__What you will do__: Return verbatim all lines from the first one in the records to the line with "pool.wait_ge(s_idx, chunk_no(l, t, c)", both ends kept.

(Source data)
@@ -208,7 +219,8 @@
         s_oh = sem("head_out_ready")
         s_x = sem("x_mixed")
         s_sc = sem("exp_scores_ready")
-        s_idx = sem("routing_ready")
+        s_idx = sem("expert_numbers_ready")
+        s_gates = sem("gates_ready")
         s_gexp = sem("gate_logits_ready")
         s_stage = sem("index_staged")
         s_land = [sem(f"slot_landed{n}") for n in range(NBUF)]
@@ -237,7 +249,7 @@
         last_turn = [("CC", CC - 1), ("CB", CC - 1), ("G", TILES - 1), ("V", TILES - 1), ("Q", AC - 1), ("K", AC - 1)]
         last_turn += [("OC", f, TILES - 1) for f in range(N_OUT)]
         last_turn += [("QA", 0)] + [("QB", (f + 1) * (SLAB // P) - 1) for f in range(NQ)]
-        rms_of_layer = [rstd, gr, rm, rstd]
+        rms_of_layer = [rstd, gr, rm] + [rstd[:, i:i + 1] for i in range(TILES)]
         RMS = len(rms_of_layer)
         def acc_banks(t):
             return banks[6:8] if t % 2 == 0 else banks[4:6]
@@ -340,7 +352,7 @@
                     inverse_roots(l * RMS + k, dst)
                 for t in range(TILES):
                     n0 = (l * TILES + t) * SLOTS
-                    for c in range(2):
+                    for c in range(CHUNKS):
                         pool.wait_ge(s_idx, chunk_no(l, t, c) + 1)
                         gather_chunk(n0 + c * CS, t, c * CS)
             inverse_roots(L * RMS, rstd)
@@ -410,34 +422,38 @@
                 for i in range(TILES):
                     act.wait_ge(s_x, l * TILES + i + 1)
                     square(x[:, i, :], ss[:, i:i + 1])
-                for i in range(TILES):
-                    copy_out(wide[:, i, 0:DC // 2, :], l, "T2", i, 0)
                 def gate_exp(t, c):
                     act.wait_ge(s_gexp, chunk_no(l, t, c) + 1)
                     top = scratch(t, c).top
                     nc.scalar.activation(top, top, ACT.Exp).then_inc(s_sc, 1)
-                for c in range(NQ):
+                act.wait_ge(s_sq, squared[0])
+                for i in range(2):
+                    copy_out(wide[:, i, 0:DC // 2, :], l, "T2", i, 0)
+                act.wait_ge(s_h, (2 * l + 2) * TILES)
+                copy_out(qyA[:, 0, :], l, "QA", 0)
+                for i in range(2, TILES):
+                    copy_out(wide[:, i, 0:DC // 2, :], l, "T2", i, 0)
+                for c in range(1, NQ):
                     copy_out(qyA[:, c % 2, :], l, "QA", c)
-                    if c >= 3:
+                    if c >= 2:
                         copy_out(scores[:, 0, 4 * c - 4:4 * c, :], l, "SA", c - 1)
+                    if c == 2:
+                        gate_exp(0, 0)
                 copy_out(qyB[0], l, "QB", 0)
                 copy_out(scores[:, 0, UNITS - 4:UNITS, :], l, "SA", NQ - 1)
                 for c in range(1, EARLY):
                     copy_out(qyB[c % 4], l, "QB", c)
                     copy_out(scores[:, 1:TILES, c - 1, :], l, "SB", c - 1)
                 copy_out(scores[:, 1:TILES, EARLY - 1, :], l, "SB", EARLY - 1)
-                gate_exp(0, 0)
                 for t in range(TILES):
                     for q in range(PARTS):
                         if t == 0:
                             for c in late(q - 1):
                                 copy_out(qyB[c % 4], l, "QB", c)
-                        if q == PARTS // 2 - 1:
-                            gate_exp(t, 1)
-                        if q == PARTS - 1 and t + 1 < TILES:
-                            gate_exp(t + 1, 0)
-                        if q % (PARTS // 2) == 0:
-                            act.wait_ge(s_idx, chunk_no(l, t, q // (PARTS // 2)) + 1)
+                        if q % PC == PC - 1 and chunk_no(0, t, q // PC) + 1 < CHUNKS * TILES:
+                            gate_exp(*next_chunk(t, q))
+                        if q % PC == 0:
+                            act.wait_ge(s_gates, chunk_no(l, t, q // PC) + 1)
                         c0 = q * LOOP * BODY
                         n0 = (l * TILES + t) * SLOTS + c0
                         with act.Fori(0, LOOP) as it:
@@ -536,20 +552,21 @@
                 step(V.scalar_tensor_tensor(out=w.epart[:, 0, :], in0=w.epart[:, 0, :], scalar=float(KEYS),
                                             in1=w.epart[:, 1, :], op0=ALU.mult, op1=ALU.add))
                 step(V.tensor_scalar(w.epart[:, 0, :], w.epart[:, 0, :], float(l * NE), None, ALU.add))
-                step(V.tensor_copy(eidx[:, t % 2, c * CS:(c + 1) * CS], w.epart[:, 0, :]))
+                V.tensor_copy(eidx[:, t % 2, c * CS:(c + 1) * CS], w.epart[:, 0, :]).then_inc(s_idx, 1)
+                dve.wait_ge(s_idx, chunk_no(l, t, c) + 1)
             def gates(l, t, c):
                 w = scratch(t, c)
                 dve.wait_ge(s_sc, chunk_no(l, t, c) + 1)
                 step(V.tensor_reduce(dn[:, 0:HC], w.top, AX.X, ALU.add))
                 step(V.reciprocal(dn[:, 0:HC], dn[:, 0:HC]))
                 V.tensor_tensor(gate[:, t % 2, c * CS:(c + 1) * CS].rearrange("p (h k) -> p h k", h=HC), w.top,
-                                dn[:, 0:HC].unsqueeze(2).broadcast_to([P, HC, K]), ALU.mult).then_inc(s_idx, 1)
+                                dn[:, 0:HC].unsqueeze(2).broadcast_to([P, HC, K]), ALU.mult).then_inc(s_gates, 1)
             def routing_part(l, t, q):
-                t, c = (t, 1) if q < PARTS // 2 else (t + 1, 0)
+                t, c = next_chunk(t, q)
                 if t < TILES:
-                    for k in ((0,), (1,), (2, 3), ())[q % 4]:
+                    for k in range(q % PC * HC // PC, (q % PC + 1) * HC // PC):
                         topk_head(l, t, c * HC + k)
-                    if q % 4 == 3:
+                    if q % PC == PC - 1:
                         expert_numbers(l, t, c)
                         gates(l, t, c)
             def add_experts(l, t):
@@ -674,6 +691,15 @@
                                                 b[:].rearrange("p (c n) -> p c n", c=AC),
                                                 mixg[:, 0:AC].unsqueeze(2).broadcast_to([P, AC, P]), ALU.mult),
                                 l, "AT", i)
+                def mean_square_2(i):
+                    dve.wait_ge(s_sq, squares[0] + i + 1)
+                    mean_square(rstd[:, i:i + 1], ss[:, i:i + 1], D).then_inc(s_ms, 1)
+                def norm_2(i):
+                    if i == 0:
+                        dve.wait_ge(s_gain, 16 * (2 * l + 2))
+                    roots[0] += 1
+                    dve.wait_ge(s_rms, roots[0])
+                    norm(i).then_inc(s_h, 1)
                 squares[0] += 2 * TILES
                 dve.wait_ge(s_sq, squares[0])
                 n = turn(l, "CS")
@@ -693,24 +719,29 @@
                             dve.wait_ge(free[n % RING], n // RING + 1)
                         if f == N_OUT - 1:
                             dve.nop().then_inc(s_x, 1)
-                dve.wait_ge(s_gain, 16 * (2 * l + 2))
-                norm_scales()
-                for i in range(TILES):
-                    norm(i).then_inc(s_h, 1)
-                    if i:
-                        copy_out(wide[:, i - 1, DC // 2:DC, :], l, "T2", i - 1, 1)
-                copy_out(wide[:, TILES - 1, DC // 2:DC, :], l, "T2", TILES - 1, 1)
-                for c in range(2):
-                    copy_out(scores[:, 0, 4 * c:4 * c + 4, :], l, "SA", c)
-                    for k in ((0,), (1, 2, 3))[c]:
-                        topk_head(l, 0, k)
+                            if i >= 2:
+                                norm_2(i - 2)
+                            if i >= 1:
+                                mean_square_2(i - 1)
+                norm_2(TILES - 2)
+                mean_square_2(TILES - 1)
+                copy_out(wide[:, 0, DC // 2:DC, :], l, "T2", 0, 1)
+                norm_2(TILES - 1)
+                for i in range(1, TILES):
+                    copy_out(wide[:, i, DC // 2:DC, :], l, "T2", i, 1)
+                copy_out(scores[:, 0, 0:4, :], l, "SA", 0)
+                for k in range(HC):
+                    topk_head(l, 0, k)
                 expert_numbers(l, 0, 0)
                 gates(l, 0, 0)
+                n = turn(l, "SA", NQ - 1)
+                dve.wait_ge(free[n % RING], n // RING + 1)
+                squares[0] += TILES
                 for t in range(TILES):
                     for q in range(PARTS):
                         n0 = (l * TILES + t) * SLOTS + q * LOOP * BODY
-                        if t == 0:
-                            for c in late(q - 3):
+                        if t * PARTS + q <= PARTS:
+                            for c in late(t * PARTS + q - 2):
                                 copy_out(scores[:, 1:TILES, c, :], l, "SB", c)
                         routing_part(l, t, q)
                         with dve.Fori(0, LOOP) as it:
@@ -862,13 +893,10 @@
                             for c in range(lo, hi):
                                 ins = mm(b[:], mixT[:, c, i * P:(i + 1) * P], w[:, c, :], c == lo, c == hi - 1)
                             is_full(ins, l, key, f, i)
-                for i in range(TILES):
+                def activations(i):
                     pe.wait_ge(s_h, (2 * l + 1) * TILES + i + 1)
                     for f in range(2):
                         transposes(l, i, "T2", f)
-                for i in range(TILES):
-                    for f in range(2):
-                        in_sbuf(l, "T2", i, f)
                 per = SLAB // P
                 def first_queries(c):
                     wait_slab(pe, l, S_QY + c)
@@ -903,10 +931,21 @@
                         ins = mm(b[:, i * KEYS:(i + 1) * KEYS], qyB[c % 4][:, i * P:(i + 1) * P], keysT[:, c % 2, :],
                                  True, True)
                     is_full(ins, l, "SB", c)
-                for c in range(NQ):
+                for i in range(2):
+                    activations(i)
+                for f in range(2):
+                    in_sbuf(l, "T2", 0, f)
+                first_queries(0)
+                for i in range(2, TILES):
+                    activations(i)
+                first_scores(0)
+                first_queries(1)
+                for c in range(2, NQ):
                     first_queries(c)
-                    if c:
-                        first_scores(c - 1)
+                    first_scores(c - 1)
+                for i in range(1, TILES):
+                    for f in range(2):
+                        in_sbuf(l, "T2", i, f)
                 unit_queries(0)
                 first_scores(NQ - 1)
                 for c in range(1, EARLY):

__Output for this task__:
@@ -208,7 +219,8 @@
         s_oh = sem("head_out_ready")
         s_x = sem("x_mixed")
         s_sc = sem("exp_scores_ready")
-        s_idx = sem("routing_ready")
+        s_idx = sem("expert_numbers_ready")
+        s_gates = sem("gates_ready")
         s_gexp = sem("gate_logits_ready")
         s_stage = sem("index_staged")
         s_land = [sem(f"slot_landed{n}") for n in range(NBUF)]
@@ -237,7 +249,7 @@
         last_turn = [("CC", CC - 1), ("CB", CC - 1), ("G", TILES - 1), ("V", TILES - 1), ("Q", AC - 1), ("K", AC - 1)]
         last_turn += [("OC", f, TILES - 1) for f in range(N_OUT)]
         last_turn += [("QA", 0)] + [("QB", (f + 1) * (SLAB // P) - 1) for f in range(NQ)]
-        rms_of_layer = [rstd, gr, rm, rstd]
+        rms_of_layer = [rstd, gr, rm] + [rstd[:, i:i + 1] for i in range(TILES)]
         RMS = len(rms_of_layer)
         def acc_banks(t):
             return banks[6:8] if t % 2 == 0 else banks[4:6]
@@ -340,7 +352,7 @@
                     inverse_roots(l * RMS + k, dst)
                 for t in range(TILES):
                     n0 = (l * TILES + t) * SLOTS
-                    for c in range(2):
+                    for c in range(CHUNKS):
                         pool.wait_ge(s_idx, chunk_no(l, t, c) + 1)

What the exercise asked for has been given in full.